=== TASK DESCRIPTION ===
Take the entries below and print, exactly, the stretch from the line containing "8. The last" through the line containing "9. The ACT side.", both included.

################

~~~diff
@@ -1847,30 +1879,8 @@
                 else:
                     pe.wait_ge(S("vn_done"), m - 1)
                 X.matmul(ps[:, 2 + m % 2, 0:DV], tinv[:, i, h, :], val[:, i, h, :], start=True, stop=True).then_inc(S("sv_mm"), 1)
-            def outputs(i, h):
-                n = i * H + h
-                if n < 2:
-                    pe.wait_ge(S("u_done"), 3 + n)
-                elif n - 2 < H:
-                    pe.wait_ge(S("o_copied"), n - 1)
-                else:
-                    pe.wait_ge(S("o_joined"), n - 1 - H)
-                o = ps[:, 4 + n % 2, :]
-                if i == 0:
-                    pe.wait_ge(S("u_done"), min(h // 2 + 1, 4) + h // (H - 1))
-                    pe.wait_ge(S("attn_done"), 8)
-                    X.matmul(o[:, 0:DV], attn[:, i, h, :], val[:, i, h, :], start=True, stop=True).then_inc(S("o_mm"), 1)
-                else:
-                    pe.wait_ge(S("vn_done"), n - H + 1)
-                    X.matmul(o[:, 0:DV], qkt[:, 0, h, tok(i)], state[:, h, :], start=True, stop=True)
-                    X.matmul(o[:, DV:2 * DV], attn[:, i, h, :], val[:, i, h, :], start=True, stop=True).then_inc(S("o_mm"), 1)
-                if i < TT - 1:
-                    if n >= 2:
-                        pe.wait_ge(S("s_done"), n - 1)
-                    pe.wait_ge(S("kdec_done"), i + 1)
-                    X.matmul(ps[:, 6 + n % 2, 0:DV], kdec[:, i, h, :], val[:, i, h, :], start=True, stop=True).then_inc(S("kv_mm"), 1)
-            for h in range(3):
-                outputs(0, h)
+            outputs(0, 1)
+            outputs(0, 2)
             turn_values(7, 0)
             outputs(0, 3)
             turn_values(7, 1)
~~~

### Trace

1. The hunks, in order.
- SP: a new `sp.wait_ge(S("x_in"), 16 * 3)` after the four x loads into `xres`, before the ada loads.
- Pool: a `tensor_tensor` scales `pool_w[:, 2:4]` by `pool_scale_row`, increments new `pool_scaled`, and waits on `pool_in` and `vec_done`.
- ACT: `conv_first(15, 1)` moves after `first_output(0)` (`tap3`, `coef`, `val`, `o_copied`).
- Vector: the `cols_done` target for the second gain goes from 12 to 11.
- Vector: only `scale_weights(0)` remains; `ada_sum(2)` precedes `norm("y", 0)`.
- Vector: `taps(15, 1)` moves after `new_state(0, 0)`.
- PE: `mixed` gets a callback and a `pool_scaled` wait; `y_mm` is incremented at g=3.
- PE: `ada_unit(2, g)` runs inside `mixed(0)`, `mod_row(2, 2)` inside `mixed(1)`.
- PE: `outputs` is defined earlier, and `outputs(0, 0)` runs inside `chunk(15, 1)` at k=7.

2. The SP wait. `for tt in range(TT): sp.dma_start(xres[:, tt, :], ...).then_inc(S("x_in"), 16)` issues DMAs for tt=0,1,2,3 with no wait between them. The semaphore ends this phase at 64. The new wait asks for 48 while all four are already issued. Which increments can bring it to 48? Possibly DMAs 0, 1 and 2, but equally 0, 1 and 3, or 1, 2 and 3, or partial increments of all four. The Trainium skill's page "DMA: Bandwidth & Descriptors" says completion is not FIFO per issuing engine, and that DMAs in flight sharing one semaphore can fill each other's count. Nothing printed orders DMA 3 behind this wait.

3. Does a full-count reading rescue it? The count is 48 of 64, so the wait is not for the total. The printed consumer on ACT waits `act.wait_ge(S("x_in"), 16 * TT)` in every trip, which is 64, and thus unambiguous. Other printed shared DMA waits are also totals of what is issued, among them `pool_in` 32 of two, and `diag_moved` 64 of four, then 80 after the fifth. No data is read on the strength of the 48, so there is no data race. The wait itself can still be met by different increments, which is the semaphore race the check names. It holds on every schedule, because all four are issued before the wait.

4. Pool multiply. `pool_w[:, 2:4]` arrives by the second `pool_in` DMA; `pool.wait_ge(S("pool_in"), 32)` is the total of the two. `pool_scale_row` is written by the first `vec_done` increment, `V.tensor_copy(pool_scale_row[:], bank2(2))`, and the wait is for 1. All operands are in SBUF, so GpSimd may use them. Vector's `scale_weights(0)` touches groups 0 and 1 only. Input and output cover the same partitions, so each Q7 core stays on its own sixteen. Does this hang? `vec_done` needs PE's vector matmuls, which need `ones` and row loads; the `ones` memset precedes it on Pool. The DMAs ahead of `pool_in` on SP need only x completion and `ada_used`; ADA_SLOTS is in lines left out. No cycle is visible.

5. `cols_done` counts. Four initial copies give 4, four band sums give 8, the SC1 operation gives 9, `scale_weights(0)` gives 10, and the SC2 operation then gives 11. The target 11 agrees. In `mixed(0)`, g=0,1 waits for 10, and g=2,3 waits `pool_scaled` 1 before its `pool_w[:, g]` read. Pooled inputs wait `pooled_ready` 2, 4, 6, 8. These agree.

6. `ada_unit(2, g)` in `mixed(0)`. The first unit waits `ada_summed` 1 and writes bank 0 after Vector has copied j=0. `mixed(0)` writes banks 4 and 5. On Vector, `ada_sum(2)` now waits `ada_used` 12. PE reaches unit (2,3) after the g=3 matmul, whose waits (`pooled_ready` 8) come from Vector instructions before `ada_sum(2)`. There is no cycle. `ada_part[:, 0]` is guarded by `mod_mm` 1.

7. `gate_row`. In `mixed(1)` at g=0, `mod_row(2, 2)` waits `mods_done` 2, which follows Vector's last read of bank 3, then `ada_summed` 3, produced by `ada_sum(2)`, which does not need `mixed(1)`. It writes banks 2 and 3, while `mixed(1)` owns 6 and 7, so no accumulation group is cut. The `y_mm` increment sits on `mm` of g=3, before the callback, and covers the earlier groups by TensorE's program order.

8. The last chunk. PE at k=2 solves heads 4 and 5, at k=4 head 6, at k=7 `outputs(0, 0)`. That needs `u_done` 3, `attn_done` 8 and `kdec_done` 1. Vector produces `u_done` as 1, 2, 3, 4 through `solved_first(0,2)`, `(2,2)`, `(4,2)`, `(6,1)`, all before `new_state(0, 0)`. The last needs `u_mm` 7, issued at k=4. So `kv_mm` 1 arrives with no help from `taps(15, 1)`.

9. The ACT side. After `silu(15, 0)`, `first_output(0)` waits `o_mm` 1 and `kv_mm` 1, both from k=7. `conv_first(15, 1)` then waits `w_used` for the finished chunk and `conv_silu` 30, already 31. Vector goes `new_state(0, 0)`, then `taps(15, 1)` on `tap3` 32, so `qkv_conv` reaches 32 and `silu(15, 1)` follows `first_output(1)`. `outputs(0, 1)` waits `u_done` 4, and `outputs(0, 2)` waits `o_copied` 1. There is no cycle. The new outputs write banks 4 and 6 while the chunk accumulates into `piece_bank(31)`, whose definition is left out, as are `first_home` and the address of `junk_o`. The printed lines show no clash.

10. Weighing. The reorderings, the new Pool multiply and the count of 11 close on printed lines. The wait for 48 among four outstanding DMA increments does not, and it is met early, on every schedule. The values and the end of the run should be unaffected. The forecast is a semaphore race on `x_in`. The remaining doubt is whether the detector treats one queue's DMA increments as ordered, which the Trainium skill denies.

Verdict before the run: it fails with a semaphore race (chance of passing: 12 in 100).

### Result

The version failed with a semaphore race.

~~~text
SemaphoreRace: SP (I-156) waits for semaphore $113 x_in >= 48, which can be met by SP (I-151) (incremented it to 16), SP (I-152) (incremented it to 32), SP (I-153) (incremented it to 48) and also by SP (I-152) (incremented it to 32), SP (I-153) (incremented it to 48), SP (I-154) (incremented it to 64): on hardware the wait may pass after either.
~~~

################

=== EXERCISE OUTPUT ===
8. The last chunk. PE at k=2 solves heads 4 and 5, at k=4 head 6, at k=7 `outputs(0, 0)`. That needs `u_done` 3, `attn_done` 8 and `kdec_done` 1. Vector produces `u_done` as 1, 2, 3, 4 through `solved_first(0,2)`, `(2,2)`, `(4,2)`, `(6,1)`, all before `new_state(0, 0)`. The last needs `u_mm` 7, issued at k=4. So `kv_mm` 1 arrives with no help from `taps(15, 1)`.

9. The ACT side. After `silu(15, 0)`, `first_output(0)` waits `o_mm` 1 and `kv_mm` 1, both from k=7. `conv_first(15, 1)` then waits `w_used` for the finished chunk and `conv_silu` 30, already 31. Vector goes `new_state(0, 0)`, then `taps(15, 1)` on `tap3` 32, so `qkv_conv` reaches 32 and `silu(15, 1)` follows `first_output(1)`. `outputs(0, 1)` waits `u_done` 4, and `outputs(0, 2)` waits `o_copied` 1. There is no cycle. The new outputs write banks 4 and 6 while the chunk accumulates into `piece_bank(31)`, whose definition is left out, as are `first_home` and the address of `junk_o`. The printed lines show no clash.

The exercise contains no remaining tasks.